[SUPPLIED RECORDS]

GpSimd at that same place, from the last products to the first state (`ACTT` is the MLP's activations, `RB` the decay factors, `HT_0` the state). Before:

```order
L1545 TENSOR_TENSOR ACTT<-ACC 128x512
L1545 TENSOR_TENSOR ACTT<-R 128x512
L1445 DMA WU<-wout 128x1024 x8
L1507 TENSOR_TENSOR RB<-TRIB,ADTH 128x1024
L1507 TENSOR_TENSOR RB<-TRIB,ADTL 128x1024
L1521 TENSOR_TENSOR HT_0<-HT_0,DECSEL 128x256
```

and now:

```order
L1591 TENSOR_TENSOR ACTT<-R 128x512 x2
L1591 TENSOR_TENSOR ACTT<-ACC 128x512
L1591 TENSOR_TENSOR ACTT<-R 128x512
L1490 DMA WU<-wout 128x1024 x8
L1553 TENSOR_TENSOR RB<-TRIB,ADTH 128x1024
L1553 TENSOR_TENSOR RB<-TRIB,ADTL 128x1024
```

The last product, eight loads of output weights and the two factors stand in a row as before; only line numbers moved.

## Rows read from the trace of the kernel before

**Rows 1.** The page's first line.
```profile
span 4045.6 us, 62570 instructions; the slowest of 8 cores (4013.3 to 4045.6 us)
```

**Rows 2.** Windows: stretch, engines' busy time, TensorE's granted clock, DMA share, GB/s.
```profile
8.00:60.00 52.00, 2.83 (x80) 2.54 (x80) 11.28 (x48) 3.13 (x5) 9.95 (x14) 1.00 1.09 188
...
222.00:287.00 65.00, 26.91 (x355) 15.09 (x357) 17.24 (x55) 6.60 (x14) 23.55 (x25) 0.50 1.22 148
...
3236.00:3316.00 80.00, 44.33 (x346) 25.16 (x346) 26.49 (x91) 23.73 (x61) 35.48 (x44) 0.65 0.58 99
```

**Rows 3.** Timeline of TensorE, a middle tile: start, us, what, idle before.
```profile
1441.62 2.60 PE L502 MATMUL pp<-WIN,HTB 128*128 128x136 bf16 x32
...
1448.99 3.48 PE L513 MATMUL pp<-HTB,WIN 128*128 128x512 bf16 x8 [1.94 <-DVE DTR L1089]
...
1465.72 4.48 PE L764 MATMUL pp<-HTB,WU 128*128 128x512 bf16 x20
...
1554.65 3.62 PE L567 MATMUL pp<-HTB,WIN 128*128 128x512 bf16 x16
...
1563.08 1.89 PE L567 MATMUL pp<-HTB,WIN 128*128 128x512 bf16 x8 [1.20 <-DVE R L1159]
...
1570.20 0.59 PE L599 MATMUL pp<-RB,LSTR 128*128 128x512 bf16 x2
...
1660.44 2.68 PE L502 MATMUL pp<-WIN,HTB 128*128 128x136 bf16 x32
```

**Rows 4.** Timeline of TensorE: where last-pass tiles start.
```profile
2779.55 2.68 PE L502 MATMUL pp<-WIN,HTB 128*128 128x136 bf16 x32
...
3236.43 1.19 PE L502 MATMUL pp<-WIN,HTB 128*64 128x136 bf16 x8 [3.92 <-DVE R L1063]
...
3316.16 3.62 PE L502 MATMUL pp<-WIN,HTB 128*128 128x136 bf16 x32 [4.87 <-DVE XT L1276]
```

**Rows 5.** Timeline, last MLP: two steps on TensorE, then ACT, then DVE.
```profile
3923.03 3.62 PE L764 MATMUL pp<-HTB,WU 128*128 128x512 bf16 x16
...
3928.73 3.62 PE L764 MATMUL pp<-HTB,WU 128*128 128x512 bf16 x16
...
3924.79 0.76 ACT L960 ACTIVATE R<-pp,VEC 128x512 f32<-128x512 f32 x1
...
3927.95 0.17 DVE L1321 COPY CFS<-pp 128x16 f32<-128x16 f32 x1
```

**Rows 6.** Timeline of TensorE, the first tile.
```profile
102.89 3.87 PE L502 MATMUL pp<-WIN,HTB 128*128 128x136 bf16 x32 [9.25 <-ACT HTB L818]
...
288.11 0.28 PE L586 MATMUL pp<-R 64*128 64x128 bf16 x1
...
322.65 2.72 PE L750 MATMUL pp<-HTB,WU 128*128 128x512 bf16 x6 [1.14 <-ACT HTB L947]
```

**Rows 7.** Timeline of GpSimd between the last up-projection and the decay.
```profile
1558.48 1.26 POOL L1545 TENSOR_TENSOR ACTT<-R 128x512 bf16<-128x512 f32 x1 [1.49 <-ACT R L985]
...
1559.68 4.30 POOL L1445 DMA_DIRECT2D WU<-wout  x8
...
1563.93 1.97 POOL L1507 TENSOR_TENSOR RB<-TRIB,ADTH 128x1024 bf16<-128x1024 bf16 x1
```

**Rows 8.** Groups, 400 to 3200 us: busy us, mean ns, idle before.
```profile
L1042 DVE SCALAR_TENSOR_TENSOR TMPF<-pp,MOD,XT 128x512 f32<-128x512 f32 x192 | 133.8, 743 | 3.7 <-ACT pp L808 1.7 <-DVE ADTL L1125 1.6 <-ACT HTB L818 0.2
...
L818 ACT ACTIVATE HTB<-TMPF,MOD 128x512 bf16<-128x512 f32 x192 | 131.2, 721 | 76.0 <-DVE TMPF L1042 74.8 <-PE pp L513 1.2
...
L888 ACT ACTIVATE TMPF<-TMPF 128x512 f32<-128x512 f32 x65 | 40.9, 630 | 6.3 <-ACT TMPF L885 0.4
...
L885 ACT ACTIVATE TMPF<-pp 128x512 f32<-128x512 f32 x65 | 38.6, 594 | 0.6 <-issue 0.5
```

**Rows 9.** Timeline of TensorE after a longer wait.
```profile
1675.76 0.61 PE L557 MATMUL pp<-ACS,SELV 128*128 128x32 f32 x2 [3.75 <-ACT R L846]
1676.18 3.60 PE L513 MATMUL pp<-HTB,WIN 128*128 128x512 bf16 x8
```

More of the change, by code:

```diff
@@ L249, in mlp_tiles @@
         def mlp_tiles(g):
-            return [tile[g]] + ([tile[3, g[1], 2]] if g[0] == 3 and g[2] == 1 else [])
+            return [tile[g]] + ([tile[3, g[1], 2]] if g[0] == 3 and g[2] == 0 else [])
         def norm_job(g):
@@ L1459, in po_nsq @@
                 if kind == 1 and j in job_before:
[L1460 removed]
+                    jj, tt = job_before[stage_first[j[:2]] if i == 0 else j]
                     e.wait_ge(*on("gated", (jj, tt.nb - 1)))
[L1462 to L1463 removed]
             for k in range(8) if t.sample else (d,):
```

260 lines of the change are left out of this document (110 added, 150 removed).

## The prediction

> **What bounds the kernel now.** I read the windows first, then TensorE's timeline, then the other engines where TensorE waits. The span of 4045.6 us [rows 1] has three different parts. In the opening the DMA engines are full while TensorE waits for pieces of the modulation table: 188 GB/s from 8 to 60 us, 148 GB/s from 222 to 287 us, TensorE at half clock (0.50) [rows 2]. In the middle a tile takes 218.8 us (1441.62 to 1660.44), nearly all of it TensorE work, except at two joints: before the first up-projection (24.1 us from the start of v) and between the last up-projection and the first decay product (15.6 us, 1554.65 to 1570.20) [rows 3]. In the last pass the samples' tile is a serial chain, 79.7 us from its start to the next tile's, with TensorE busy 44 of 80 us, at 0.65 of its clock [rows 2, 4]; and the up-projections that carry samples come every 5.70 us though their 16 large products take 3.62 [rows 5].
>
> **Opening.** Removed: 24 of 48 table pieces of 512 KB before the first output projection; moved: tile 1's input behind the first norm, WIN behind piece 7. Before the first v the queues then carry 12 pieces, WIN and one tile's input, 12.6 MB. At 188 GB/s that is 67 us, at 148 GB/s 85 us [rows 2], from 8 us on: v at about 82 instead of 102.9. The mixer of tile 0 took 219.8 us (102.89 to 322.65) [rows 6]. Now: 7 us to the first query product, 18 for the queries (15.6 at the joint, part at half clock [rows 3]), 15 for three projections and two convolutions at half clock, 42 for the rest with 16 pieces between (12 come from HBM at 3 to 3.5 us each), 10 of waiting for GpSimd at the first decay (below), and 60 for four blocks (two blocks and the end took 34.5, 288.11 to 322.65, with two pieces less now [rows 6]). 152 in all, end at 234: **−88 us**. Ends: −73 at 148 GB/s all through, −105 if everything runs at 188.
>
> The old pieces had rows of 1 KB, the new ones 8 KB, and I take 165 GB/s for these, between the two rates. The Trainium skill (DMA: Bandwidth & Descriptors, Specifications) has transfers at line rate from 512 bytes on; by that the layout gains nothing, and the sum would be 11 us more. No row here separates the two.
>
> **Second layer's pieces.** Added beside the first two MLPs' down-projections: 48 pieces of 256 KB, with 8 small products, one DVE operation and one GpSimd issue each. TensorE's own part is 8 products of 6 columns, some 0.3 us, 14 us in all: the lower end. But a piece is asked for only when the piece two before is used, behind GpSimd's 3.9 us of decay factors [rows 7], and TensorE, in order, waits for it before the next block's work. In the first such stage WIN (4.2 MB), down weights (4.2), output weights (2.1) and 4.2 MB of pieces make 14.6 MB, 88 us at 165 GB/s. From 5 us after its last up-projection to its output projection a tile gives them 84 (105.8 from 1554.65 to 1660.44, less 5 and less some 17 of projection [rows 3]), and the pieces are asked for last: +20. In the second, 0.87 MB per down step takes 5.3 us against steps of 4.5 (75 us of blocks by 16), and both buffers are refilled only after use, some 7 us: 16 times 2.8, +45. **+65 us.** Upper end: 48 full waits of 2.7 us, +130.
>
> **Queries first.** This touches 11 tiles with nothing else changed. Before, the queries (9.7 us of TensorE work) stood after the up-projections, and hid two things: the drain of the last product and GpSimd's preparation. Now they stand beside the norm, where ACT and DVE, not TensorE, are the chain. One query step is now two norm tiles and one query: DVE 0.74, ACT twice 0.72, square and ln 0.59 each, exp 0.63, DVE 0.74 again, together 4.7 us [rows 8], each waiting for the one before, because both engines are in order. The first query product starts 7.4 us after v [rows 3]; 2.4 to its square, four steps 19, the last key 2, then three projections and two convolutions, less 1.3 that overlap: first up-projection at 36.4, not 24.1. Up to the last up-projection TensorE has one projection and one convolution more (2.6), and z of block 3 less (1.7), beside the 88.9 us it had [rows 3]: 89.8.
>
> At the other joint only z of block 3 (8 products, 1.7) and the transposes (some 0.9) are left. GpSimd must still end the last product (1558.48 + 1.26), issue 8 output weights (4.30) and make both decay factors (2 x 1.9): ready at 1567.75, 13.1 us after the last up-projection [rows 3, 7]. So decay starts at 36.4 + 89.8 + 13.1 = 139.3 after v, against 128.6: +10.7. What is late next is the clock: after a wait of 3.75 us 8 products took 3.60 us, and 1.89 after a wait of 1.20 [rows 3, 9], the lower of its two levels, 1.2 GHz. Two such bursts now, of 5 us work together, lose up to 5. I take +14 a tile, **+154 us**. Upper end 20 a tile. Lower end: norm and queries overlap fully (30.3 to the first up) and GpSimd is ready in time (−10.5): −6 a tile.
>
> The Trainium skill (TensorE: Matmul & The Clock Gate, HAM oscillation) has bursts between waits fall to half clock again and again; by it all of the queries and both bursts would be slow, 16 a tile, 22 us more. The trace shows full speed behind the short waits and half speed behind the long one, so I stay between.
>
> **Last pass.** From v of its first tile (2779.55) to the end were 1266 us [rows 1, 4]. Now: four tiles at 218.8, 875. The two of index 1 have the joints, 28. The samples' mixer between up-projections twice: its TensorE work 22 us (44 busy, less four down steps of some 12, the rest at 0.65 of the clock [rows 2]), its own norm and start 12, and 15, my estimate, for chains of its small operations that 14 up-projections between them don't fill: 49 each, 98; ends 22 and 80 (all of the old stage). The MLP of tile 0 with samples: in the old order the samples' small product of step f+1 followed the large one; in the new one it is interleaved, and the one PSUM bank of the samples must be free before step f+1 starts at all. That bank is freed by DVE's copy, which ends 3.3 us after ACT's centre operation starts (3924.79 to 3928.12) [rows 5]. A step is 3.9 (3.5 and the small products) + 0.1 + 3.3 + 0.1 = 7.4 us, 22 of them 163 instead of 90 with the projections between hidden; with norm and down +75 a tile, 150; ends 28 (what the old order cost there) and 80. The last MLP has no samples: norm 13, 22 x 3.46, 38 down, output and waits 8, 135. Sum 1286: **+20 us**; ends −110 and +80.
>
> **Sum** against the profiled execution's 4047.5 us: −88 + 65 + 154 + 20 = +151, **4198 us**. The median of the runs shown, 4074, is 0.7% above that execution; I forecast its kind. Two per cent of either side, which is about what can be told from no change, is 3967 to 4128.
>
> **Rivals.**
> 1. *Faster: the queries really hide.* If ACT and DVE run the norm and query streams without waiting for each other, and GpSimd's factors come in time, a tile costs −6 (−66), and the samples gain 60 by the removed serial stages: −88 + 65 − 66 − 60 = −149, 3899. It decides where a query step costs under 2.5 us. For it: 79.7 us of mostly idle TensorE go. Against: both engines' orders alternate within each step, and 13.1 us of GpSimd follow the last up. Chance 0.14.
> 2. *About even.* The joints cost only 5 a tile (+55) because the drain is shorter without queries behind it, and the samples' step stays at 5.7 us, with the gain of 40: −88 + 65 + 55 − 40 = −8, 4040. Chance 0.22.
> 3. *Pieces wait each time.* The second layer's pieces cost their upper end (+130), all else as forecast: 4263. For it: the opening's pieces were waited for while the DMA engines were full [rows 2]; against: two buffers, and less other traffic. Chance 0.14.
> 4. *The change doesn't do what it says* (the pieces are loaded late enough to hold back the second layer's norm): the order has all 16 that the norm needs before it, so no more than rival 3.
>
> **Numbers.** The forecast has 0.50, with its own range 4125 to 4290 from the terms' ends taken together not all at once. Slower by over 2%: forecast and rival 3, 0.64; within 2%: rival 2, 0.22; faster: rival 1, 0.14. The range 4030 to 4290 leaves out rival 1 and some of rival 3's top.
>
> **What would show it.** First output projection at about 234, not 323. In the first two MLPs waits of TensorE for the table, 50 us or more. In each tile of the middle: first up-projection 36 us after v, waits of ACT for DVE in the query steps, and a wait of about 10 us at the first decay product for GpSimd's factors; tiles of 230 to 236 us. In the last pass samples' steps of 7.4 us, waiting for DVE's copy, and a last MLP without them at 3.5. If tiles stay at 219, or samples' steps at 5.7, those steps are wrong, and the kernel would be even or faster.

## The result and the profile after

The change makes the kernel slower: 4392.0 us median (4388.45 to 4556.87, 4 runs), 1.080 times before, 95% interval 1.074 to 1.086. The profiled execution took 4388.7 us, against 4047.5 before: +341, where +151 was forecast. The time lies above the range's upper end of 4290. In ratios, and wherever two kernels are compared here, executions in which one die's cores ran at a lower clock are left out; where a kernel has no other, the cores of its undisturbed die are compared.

[/SUPPLIED RECORDS]

● **EXERCISE INSTRUCTIONS**:
If a line of the records includes the string "return", copy it out.

● **SOLVED PROBLEM**:
-            return [tile[g]] + ([tile[3, g[1], 2]] if g[0] == 3 and g[2] == 1 else [])
+            return [tile[g]] + ([tile[3, g[1], 2]] if g[0] == 3 and g[2] == 0 else [])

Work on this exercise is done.